▶ Work to complete
Only the lines below, from the one with "Tile q_p5_4964 (needed" through the one with "Tile raw_4847 (needed", are to be written out, exactly.

▶ Dataset records
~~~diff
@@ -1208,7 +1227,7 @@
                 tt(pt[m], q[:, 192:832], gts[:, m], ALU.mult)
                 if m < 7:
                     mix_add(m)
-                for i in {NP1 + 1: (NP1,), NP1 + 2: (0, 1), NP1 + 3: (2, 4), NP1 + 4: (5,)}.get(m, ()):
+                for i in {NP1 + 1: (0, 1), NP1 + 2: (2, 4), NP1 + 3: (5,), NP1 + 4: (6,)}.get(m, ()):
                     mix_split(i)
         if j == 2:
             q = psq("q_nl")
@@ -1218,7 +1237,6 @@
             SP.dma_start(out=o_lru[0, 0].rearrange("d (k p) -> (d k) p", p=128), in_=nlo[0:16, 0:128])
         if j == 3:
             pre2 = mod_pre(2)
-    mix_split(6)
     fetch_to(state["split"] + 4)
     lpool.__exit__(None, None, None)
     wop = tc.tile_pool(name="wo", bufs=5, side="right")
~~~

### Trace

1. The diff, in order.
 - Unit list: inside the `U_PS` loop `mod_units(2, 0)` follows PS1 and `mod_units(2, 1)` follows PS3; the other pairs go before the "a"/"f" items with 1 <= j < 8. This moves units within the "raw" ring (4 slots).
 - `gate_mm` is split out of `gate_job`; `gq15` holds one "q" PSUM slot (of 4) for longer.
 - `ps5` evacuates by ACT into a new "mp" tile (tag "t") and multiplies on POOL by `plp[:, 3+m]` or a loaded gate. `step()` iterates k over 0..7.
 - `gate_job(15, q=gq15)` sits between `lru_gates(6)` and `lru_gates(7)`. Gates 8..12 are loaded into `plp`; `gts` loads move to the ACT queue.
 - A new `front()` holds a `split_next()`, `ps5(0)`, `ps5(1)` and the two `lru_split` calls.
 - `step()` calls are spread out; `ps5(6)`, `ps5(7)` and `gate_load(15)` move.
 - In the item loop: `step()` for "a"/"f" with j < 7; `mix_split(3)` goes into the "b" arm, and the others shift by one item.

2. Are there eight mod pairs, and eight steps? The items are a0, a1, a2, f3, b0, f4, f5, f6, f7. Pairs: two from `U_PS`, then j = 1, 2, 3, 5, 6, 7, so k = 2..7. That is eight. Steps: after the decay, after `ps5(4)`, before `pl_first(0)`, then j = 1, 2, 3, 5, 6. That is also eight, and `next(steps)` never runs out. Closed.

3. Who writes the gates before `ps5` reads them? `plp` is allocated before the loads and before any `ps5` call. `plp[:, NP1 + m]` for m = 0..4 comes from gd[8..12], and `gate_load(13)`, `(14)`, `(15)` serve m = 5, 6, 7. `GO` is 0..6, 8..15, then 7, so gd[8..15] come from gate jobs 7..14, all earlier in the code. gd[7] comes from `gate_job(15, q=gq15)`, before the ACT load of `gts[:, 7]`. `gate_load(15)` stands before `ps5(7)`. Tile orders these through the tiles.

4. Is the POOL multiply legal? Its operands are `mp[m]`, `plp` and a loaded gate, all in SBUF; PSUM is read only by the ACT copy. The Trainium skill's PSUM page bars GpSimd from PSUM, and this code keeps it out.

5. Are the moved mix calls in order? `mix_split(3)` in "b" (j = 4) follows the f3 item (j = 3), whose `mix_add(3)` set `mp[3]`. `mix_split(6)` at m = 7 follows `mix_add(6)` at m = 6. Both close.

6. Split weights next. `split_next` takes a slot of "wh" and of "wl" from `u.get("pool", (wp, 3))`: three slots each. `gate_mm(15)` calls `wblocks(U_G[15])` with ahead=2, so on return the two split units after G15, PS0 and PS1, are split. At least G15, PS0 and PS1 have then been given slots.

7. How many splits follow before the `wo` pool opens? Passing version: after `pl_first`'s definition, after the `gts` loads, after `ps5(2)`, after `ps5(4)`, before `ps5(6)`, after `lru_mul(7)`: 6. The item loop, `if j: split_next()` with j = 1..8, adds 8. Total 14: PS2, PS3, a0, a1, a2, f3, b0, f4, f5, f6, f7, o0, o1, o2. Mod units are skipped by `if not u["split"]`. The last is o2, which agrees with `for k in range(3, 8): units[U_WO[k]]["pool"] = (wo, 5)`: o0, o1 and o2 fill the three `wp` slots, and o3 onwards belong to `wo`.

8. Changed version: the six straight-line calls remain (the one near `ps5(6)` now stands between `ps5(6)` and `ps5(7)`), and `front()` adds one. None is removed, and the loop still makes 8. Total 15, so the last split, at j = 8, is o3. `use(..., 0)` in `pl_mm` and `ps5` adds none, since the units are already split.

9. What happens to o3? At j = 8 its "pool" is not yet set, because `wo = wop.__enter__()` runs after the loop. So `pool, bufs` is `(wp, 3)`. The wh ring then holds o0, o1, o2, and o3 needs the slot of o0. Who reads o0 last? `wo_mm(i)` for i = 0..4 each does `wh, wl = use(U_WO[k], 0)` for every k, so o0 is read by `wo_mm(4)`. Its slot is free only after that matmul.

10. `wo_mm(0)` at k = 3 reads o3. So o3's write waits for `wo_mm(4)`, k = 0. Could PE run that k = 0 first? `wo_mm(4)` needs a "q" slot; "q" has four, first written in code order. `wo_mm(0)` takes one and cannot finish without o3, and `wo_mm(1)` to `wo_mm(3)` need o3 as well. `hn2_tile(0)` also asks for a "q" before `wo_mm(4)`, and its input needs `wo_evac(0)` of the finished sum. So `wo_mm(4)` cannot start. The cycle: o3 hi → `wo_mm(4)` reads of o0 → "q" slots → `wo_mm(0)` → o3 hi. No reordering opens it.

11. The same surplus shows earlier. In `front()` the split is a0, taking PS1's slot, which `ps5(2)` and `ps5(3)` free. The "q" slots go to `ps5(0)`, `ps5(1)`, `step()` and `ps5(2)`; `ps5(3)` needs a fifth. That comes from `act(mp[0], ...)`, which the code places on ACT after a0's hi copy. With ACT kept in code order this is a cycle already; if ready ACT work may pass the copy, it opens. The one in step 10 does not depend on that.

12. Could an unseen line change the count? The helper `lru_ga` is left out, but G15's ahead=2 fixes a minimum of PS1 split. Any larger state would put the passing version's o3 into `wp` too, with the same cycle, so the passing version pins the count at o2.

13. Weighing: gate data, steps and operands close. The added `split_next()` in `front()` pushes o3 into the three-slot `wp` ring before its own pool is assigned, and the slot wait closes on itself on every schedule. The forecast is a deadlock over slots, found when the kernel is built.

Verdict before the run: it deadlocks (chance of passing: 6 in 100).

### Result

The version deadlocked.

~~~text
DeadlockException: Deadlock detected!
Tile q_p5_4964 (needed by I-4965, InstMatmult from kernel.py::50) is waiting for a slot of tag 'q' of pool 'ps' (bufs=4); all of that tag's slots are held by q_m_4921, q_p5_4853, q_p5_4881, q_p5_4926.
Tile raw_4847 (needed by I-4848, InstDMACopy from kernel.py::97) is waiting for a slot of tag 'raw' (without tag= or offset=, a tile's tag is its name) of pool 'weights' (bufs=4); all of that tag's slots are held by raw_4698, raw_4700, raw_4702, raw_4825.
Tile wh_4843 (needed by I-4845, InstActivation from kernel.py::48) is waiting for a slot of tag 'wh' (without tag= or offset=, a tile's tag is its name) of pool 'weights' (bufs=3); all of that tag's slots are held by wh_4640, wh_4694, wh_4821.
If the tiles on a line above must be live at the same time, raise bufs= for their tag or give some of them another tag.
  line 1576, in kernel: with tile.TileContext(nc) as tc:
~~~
---
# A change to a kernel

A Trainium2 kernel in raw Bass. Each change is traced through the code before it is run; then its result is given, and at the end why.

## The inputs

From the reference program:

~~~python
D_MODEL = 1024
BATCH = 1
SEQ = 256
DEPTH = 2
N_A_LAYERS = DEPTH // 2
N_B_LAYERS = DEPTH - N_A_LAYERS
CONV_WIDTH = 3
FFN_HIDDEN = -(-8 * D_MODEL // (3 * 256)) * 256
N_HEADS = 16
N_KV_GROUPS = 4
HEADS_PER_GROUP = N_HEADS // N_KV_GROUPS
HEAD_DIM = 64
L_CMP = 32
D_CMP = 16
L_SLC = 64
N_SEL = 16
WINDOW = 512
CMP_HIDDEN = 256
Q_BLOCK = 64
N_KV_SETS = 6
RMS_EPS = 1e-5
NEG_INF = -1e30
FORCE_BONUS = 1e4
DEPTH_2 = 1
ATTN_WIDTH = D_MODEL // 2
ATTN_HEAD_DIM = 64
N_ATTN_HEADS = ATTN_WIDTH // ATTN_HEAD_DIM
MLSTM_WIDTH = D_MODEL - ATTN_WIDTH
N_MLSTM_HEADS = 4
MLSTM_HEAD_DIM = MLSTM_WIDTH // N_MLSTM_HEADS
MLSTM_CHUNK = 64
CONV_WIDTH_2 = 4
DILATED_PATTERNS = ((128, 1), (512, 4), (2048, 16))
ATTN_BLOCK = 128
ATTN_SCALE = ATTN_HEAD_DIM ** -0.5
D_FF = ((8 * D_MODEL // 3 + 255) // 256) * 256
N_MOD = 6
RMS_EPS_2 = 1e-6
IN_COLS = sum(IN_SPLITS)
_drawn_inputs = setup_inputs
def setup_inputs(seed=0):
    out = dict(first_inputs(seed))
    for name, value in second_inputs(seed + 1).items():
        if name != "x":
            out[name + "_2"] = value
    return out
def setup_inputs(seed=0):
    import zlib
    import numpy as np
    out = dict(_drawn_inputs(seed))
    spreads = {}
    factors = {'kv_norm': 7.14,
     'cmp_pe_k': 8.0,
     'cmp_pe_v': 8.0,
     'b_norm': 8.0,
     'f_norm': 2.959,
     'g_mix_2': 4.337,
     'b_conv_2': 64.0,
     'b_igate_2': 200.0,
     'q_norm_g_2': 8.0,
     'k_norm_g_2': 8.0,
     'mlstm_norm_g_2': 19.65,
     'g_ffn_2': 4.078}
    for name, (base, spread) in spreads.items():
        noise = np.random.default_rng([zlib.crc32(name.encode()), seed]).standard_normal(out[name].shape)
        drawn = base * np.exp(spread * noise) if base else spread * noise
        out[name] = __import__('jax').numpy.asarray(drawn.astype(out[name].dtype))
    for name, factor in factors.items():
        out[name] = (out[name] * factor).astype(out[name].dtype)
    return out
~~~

▶ Answer below
Tile q_p5_4964 (needed by I-4965, InstMatmult from kernel.py::50) is waiting for a slot of tag 'q' of pool 'ps' (bufs=4); all of that tag's slots are held by q_m_4921, q_p5_4853, q_p5_4881, q_p5_4926.
Tile raw_4847 (needed by I-4848, InstDMACopy from kernel.py::97) is waiting for a slot of tag 'raw' (without tag= or offset=, a tile's tag is its name) of pool 'weights' (bufs=4); all of that tag's slots are held by raw_4698, raw_4700, raw_4702, raw_4825.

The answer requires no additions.